* Dataset excerpts
☆ ☆ ☆ ☆ ☆
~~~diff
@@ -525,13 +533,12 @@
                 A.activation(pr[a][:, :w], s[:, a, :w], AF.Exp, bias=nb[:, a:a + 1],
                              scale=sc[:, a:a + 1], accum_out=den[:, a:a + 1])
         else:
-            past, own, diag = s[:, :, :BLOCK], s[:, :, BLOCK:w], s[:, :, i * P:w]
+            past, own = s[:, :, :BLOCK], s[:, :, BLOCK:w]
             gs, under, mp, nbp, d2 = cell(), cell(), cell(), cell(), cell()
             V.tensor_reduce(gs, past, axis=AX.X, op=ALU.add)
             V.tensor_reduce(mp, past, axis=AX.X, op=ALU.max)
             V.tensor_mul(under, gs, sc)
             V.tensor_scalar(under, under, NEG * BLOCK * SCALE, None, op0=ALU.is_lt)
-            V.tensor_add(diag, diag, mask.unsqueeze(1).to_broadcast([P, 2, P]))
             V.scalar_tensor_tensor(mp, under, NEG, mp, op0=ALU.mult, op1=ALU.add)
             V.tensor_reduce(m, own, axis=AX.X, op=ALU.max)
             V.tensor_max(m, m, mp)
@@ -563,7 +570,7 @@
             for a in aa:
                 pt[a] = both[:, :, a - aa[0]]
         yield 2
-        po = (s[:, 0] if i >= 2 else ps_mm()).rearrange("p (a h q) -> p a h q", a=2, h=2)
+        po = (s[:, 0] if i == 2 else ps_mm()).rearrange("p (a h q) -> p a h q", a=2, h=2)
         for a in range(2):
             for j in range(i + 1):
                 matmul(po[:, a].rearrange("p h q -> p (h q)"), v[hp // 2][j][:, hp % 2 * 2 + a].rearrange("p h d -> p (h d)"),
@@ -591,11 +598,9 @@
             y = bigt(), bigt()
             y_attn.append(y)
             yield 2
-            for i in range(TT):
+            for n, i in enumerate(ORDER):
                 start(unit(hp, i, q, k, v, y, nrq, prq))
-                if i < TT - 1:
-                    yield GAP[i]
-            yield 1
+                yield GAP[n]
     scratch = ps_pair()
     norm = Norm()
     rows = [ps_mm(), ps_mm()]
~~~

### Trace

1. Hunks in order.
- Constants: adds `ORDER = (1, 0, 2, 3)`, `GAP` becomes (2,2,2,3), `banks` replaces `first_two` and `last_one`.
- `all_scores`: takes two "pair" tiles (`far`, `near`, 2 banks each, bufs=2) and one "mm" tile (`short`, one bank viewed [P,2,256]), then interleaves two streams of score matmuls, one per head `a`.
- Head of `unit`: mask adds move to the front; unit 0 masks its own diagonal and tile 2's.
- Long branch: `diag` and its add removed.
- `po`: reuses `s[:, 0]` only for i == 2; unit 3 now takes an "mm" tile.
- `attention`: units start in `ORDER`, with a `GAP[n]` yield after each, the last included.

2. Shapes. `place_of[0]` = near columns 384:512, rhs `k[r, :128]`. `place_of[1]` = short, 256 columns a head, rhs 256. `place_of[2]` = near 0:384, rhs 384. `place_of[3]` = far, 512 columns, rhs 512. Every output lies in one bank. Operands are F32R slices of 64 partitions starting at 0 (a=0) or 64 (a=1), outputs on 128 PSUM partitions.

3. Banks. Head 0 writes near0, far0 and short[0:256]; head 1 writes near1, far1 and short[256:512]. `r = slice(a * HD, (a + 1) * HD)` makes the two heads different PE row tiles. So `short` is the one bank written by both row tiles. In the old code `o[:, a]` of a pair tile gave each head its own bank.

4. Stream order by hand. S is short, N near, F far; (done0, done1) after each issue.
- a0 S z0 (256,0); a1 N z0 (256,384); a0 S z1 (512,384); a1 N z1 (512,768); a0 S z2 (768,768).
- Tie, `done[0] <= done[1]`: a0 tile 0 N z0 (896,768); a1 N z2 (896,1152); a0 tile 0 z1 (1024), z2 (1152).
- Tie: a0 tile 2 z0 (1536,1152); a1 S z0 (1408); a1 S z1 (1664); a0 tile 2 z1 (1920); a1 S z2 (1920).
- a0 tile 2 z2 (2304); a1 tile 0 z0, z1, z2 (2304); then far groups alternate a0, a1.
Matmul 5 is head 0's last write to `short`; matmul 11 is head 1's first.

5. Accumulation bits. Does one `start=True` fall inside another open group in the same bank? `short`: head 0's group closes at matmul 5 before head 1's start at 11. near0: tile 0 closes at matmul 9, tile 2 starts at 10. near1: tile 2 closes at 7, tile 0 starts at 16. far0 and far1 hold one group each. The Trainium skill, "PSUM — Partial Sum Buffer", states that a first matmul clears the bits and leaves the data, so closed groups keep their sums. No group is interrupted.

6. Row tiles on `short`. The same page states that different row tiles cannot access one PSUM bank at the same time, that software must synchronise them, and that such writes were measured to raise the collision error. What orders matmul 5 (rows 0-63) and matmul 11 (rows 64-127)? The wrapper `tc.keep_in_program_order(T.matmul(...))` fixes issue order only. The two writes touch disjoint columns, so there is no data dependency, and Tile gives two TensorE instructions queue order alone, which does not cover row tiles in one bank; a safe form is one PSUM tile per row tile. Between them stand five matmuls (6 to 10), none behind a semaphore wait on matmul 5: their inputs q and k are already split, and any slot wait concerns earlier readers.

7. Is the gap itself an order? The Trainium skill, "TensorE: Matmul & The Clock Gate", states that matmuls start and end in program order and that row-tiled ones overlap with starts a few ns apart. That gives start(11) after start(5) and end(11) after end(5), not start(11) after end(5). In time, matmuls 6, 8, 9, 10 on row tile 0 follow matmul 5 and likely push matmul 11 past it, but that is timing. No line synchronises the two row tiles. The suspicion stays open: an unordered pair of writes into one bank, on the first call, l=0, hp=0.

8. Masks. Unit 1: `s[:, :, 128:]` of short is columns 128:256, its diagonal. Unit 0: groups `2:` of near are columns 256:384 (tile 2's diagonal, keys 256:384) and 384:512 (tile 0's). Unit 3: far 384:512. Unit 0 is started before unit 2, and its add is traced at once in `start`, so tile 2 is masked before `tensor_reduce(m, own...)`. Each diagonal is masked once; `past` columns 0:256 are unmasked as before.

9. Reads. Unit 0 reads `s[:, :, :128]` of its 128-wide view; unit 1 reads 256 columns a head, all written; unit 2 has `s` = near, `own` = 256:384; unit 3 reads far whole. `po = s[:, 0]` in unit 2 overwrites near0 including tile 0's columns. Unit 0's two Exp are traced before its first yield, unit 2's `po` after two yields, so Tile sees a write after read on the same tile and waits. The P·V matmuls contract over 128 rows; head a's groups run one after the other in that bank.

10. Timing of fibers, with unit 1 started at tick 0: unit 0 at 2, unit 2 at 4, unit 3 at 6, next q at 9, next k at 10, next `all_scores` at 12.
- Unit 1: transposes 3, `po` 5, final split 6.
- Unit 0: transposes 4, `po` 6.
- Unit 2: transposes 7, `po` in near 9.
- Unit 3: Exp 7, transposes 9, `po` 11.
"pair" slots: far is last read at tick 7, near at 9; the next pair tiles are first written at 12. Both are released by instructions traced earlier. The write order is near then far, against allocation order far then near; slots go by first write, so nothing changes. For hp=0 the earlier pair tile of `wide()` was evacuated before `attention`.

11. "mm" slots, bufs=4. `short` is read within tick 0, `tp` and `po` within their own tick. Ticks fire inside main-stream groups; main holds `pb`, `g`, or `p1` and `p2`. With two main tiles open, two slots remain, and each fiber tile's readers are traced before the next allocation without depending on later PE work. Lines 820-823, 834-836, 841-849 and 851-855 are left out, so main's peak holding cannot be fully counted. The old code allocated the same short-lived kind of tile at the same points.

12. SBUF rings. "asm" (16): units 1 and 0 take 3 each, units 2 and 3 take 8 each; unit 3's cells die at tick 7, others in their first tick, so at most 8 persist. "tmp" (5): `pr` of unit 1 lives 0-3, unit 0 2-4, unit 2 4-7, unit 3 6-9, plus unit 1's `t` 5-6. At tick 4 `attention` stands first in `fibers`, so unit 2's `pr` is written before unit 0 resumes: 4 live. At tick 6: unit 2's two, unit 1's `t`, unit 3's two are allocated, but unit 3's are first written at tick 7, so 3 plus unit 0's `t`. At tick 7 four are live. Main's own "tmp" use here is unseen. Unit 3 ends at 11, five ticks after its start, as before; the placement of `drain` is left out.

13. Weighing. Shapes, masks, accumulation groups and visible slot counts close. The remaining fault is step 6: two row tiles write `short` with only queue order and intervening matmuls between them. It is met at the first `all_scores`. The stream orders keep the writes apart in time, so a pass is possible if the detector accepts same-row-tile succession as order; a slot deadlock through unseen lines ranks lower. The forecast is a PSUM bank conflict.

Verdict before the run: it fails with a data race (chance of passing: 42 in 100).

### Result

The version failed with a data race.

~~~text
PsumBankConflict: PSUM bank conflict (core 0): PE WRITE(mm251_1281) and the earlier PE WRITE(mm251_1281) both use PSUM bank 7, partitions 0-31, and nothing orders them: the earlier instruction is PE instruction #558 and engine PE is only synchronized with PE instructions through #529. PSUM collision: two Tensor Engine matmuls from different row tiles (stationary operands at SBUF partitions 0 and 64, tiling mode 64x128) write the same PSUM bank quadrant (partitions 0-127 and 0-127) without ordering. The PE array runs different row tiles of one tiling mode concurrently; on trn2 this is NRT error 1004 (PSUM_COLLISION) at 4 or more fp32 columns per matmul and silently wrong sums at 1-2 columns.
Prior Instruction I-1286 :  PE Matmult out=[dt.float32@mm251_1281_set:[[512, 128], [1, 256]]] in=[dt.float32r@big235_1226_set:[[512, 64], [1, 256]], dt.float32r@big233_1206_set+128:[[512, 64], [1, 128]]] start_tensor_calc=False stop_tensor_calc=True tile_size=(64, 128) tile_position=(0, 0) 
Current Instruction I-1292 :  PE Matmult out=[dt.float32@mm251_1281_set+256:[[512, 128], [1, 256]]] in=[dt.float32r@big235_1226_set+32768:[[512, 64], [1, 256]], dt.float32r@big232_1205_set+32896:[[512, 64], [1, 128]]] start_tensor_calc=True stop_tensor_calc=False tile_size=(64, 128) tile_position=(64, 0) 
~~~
☆ ☆ ☆ ☆ ☆
* What the task asks
Within the data above, count the lines that contain the string "diagonal"; the reply is the number alone.

* Response area
2